Dataset records Block Start

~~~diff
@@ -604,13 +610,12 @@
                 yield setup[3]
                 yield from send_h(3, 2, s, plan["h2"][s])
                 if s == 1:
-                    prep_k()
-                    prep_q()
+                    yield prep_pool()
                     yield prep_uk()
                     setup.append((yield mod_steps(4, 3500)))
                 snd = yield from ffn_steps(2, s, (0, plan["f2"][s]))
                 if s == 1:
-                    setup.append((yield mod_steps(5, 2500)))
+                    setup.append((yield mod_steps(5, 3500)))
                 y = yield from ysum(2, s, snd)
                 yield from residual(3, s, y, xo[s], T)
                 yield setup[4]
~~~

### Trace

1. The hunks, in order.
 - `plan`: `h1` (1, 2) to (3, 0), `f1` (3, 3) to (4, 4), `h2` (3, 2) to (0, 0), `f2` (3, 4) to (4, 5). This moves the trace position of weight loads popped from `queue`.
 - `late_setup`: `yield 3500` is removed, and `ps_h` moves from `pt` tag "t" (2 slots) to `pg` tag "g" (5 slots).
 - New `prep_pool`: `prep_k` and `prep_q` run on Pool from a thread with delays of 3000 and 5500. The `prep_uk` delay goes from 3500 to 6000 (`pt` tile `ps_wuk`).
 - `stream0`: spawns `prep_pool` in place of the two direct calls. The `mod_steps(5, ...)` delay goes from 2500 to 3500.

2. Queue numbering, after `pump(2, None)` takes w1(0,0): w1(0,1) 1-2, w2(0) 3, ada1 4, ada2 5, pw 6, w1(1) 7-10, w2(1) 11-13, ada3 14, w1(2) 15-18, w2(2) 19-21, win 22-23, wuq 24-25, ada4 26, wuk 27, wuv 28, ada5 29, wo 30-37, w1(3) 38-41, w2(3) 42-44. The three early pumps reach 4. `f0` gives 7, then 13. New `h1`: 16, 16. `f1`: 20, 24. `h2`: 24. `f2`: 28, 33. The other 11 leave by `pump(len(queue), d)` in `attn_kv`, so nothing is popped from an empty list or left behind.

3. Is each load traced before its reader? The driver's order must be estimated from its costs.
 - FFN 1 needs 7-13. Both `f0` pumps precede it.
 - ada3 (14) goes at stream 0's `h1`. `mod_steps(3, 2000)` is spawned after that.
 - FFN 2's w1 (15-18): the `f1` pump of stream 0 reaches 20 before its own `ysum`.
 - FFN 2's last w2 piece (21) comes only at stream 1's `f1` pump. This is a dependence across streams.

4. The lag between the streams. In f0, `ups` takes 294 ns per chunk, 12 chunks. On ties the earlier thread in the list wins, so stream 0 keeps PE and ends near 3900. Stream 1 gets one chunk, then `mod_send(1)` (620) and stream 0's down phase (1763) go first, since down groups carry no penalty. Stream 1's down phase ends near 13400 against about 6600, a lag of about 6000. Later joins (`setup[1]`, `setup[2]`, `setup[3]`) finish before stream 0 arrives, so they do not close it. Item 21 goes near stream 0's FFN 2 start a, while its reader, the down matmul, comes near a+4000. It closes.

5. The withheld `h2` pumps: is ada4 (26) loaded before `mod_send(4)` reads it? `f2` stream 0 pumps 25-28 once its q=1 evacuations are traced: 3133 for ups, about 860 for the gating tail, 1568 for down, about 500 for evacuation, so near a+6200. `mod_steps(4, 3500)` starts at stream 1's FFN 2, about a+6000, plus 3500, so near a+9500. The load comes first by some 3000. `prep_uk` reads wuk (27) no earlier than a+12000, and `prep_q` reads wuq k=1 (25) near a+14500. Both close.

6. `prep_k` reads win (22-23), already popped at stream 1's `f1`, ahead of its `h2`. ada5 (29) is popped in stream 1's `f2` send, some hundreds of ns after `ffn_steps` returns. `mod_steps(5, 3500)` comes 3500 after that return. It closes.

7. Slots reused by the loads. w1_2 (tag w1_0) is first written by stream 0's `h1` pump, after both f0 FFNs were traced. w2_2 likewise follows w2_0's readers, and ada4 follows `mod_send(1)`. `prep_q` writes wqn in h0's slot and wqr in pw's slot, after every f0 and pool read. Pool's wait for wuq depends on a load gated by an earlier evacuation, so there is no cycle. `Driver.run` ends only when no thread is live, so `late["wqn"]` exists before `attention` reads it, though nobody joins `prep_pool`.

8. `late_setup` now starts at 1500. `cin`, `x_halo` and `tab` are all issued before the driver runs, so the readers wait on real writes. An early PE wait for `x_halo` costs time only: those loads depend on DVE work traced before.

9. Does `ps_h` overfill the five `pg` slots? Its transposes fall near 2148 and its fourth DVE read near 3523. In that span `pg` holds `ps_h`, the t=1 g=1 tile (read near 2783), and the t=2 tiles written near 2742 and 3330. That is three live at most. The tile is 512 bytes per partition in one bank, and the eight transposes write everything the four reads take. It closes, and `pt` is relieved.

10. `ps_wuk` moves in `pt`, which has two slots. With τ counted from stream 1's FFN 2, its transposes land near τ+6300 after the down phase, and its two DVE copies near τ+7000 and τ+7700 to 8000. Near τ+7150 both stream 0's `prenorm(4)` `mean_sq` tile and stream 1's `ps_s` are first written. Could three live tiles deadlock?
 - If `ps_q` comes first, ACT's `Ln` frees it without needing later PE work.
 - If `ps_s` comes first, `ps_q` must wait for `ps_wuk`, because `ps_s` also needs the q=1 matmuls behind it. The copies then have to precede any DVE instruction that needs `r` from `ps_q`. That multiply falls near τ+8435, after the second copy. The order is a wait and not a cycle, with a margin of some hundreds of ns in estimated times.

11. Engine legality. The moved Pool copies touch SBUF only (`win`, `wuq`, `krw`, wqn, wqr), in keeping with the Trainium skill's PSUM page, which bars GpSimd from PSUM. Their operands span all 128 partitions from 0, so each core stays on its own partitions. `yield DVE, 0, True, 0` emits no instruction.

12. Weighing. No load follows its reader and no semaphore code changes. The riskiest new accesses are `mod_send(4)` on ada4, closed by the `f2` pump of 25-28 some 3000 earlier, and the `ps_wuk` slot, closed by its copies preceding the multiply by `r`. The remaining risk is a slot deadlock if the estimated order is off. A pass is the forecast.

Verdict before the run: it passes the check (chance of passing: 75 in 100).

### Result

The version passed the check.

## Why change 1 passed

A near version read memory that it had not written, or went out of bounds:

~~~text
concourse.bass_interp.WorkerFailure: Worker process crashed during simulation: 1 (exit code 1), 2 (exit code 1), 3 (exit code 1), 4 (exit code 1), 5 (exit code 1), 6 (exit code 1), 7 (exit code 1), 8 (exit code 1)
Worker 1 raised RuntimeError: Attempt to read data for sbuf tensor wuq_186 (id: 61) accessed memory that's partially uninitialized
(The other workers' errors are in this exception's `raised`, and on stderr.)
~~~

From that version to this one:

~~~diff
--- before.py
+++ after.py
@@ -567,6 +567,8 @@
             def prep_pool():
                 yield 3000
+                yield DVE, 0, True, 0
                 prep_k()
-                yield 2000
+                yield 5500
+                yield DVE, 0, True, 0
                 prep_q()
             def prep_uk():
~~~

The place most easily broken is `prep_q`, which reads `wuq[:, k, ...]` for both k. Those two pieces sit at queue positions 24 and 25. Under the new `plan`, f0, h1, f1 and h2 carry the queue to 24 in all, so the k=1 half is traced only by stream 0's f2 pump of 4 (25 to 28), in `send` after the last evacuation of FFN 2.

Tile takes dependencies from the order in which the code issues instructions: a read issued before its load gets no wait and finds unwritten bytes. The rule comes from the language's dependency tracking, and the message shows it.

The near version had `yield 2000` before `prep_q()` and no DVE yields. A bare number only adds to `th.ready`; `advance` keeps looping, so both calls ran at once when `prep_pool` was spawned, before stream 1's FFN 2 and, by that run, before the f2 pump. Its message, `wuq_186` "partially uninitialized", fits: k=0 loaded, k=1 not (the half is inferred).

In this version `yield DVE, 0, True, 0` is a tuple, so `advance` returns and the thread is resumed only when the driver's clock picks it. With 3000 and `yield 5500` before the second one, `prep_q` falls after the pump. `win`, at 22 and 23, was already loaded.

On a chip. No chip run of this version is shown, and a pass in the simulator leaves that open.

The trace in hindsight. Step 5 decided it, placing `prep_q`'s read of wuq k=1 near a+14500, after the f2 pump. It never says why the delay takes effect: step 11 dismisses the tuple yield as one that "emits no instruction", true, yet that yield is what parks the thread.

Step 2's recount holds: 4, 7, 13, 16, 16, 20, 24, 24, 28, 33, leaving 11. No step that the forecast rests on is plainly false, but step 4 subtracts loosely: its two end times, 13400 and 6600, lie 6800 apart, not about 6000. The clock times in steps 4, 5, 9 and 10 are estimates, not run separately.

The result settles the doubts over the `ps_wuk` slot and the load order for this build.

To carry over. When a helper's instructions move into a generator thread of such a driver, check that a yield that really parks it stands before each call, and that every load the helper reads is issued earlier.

Dataset records Block End

:: Goal of the exercise ::
Of the records above, copy each line that includes "some".

:: Result of this exercise ::
5. The withheld `h2` pumps: is ada4 (26) loaded before `mod_send(4)` reads it? `f2` stream 0 pumps 25-28 once its q=1 evacuations are traced: 3133 for ups, about 860 for the gating tail, 1568 for down, about 500 for evacuation, so near a+6200. `mod_steps(4, 3500)` starts at stream 1's FFN 2, about a+6000, plus 3500, so near a+9500. The load comes first by some 3000. `prep_uk` reads wuk (27) no earlier than a+12000, and `prep_q` reads wuq k=1 (25) near a+14500. Both close.
6. `prep_k` reads win (22-23), already popped at stream 1's `f1`, ahead of its `h2`. ada5 (29) is popped in stream 1's `f2` send, some hundreds of ns after `ffn_steps` returns. `mod_steps(5, 3500)` comes 3500 after that return. It closes.
 - If `ps_s` comes first, `ps_q` must wait for `ps_wuk`, because `ps_s` also needs the q=1 matmuls behind it. The copies then have to precede any DVE instruction that needs `r` from `ps_q`. That multiply falls near τ+8435, after the second copy. The order is a wait and not a cycle, with a margin of some hundreds of ns in estimated times.
12. Weighing. No load follows its reader and no semaphore code changes. The riskiest new accesses are `mod_send(4)` on ada4, closed by the `f2` pump of 25-28 some 3000 earlier, and the `ps_wuk` slot, closed by its copies preceding the multiply by `r`. The remaining risk is a slot deadlock if the estimated order is off. A pass is the forecast.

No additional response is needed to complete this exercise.